[Stored items from a collection]
****************
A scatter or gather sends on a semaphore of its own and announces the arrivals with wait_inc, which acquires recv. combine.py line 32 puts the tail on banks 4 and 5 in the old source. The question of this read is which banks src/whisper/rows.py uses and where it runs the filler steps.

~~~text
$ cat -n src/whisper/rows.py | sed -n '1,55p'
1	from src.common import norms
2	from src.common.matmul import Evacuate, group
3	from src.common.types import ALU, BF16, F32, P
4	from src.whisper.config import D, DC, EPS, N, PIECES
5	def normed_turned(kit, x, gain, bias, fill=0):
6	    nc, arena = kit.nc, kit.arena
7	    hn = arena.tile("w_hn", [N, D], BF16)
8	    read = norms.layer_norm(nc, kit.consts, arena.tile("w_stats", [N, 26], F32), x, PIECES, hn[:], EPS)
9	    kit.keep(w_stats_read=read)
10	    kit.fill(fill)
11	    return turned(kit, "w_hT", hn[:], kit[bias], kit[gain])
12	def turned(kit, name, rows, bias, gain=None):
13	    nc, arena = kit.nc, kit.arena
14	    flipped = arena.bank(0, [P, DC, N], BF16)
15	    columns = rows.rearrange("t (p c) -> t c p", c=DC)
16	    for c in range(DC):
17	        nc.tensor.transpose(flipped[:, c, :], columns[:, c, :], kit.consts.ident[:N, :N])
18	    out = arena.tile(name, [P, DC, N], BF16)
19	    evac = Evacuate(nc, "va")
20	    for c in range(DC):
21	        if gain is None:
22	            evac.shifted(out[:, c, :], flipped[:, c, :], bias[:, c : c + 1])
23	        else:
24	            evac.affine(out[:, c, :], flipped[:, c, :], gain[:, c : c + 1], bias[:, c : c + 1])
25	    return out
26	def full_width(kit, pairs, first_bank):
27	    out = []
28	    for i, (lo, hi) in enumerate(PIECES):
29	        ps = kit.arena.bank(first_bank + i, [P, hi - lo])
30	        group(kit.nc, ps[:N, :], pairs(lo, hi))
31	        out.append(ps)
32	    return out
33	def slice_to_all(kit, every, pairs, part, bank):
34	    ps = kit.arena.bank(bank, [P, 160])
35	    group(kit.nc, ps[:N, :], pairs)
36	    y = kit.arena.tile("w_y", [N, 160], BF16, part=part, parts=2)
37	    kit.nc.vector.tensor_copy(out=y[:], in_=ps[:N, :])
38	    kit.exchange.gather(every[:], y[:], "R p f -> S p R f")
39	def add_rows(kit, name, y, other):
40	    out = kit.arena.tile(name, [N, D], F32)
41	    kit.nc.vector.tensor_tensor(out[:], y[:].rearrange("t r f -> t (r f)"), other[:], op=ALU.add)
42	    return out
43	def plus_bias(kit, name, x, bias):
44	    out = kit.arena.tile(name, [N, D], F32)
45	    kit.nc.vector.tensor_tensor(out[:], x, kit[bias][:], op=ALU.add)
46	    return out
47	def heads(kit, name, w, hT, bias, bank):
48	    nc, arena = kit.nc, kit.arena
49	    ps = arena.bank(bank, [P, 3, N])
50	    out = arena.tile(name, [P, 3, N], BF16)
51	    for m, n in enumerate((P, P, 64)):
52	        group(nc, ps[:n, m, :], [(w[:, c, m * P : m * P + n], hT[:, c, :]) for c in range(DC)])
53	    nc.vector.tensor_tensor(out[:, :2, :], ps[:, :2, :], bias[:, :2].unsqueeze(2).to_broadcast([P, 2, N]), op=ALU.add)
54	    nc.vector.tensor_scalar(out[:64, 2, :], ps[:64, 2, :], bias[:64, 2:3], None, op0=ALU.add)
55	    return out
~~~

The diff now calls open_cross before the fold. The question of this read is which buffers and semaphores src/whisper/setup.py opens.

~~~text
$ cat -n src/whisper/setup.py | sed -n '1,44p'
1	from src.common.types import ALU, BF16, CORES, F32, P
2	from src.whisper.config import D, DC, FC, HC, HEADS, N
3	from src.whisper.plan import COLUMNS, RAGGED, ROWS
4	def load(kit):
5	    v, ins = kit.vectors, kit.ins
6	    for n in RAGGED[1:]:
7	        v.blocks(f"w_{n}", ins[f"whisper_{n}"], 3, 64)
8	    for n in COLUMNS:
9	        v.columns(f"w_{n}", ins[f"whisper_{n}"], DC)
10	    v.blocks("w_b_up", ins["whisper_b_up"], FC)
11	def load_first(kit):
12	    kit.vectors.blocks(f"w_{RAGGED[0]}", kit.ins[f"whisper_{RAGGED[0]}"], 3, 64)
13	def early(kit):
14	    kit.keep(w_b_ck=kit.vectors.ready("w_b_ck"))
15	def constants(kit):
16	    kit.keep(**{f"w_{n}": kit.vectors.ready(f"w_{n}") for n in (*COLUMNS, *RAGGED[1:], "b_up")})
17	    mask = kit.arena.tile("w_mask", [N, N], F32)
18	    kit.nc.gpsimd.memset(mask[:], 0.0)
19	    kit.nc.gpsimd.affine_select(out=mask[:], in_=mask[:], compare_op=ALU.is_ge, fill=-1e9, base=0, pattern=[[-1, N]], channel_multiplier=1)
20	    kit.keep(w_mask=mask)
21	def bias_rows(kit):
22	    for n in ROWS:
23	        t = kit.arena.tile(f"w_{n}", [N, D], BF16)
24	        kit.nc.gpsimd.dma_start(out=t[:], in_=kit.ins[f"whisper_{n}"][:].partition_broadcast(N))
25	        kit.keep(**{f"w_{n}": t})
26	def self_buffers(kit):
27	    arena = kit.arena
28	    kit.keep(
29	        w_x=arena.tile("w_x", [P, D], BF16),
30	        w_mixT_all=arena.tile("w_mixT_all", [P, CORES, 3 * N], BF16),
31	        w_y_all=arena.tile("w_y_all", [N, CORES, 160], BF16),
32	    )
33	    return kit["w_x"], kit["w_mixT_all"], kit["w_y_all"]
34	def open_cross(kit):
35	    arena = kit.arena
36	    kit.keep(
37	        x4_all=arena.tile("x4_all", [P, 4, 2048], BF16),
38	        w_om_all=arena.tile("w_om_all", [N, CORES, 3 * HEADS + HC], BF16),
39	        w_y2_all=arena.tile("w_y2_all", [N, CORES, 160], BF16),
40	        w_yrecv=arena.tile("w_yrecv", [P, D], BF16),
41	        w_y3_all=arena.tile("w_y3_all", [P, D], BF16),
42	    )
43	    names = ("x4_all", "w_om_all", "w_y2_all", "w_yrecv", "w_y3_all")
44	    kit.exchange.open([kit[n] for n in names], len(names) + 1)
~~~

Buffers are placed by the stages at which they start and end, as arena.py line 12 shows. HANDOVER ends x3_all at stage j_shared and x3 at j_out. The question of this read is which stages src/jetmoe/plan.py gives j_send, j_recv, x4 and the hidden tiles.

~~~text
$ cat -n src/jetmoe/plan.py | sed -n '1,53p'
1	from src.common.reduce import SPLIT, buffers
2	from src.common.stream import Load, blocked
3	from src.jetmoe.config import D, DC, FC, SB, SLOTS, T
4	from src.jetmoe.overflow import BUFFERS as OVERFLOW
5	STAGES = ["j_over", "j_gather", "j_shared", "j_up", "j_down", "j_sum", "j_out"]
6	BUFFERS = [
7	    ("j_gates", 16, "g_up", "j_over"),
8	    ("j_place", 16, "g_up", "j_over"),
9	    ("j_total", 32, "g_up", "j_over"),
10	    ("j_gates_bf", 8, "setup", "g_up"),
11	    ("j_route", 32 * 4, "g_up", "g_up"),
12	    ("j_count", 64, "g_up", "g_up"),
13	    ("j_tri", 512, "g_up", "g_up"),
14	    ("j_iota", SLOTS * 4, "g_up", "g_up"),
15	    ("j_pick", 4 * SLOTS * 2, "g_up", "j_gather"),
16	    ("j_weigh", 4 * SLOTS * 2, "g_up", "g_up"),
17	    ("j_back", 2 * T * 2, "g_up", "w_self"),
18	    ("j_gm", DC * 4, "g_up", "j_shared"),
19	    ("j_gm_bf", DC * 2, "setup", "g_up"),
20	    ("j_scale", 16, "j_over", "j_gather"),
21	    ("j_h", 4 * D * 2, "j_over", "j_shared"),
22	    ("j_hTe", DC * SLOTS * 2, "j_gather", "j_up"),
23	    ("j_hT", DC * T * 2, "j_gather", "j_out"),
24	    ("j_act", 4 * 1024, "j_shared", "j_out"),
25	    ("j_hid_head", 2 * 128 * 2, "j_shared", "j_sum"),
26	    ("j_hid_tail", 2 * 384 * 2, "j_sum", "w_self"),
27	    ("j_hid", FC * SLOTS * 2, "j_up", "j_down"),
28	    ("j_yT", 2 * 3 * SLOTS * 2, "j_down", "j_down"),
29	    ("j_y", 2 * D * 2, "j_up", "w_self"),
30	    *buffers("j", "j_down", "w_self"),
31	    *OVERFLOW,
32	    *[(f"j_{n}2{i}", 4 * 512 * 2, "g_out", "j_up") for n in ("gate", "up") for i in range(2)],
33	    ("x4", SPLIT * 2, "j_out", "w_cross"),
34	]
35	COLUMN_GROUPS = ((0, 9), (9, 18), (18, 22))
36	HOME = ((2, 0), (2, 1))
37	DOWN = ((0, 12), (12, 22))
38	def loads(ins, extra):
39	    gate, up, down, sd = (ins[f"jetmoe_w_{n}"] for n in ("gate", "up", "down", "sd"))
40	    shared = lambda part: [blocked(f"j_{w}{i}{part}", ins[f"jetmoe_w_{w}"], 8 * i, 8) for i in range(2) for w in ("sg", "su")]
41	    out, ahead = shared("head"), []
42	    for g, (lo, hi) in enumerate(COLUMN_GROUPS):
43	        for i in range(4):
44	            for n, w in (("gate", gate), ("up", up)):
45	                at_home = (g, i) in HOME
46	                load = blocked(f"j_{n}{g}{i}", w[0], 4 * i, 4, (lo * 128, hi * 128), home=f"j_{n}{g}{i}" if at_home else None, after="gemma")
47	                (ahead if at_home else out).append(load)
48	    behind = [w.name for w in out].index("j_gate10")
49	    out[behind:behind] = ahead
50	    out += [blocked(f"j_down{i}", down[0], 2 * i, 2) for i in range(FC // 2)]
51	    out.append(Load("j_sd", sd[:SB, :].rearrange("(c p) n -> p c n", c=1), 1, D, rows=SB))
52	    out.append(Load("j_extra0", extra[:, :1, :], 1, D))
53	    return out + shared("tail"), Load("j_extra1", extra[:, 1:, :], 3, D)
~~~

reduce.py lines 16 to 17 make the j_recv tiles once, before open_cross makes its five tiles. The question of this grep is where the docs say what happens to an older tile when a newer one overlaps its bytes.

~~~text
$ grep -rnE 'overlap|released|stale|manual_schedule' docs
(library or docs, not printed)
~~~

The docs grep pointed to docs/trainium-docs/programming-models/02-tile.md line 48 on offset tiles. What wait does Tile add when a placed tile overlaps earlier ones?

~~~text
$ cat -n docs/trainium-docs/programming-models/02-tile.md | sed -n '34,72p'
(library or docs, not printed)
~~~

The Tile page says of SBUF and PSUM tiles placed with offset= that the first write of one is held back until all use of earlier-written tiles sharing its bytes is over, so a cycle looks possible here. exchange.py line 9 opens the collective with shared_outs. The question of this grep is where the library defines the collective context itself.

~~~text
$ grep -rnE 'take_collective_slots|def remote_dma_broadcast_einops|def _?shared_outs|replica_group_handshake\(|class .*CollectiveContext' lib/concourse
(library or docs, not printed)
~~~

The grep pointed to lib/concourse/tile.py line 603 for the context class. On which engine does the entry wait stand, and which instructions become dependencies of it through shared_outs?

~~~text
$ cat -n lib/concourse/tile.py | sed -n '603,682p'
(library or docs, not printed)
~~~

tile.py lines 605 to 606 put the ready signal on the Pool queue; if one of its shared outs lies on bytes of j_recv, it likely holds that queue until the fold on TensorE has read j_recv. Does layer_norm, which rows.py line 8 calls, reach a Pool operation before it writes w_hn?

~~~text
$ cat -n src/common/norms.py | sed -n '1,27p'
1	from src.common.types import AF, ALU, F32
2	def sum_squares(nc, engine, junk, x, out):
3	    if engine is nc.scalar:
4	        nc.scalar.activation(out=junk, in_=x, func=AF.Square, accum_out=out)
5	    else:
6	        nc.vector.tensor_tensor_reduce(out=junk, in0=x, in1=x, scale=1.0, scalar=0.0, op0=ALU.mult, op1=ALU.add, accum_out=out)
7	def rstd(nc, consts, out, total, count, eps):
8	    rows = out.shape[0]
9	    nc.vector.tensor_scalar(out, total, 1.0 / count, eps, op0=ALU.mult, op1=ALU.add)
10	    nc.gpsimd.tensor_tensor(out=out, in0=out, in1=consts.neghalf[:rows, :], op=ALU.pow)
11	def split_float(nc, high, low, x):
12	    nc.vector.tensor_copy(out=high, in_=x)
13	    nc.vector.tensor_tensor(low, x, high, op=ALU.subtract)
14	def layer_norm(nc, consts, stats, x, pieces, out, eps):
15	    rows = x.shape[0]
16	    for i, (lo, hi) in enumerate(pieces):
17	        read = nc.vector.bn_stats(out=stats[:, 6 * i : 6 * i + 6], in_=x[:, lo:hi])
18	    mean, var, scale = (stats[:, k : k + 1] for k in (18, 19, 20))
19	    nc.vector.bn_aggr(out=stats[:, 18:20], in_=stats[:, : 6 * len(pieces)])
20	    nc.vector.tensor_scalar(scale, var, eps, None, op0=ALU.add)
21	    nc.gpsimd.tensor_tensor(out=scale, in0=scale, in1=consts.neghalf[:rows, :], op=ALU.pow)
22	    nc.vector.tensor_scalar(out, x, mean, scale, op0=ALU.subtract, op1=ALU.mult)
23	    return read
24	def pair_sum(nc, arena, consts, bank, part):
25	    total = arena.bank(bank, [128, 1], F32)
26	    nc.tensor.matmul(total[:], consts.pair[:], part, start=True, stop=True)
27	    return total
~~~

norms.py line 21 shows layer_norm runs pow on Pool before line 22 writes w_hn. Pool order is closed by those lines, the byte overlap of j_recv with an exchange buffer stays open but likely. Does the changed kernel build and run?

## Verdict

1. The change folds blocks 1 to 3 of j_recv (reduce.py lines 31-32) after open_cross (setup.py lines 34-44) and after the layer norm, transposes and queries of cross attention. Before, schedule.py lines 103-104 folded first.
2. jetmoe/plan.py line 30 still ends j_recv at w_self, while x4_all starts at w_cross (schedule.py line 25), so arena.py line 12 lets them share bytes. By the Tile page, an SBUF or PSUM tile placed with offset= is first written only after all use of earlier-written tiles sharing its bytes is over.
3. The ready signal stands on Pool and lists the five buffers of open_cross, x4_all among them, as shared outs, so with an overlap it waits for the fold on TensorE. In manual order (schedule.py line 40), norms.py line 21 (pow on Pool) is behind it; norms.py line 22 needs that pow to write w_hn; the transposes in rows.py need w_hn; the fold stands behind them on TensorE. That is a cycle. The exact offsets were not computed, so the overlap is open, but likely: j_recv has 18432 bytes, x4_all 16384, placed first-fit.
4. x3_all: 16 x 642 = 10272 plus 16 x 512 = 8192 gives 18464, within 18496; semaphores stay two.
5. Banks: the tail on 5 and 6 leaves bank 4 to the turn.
****************
> **HOW TO COMPLETE THIS TASK**
Among the entries above, which lines include "pairs"? List them all.

> **EXERCISE RESPONSE**
26	def full_width(kit, pairs, first_bank):
30	        group(kit.nc, ps[:N, :], pairs(lo, hi))
33	def slice_to_all(kit, every, pairs, part, bank):
35	    group(kit.nc, ps[:N, :], pairs)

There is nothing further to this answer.